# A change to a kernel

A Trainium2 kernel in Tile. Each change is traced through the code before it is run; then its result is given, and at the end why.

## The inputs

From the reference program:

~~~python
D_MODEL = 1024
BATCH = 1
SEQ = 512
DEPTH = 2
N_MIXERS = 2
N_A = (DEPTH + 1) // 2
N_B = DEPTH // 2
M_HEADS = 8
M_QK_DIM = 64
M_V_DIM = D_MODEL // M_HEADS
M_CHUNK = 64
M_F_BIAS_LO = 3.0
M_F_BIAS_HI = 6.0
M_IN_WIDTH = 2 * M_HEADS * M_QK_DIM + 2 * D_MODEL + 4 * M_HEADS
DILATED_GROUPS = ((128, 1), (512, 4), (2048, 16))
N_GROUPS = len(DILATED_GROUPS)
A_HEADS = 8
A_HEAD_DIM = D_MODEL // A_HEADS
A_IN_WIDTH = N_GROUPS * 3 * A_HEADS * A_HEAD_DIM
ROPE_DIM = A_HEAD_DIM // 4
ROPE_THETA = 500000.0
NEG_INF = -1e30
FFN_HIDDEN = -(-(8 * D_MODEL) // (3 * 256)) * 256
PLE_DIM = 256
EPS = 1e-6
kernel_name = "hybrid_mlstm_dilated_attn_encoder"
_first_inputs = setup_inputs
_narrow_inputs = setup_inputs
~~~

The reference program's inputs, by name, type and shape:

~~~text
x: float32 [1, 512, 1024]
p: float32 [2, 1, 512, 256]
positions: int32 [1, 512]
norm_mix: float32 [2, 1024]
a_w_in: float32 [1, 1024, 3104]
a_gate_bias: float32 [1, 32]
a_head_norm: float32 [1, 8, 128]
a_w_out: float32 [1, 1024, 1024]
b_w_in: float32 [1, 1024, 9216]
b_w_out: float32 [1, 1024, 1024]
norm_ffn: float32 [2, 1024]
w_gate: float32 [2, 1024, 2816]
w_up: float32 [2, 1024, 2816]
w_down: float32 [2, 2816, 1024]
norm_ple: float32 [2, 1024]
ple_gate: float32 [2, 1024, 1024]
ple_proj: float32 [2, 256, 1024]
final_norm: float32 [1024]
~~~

* _Required work_
Repeat the material word for word from its opening line up to and including the line containing "DILATED_GROUPS = ((128, 1), (512, 4), (2048, 16))".

* _Response area_
# A change to a kernel

A Trainium2 kernel in Tile. Each change is traced through the code before it is run; then its result is given, and at the end why.

## The inputs

From the reference program:

~~~python
D_MODEL = 1024
BATCH = 1
SEQ = 512
DEPTH = 2
N_MIXERS = 2
N_A = (DEPTH + 1) // 2
N_B = DEPTH // 2
M_HEADS = 8
M_QK_DIM = 64
M_V_DIM = D_MODEL // M_HEADS
M_CHUNK = 64
M_F_BIAS_LO = 3.0
M_F_BIAS_HI = 6.0
M_IN_WIDTH = 2 * M_HEADS * M_QK_DIM + 2 * D_MODEL + 4 * M_HEADS
DILATED_GROUPS = ((128, 1), (512, 4), (2048, 16))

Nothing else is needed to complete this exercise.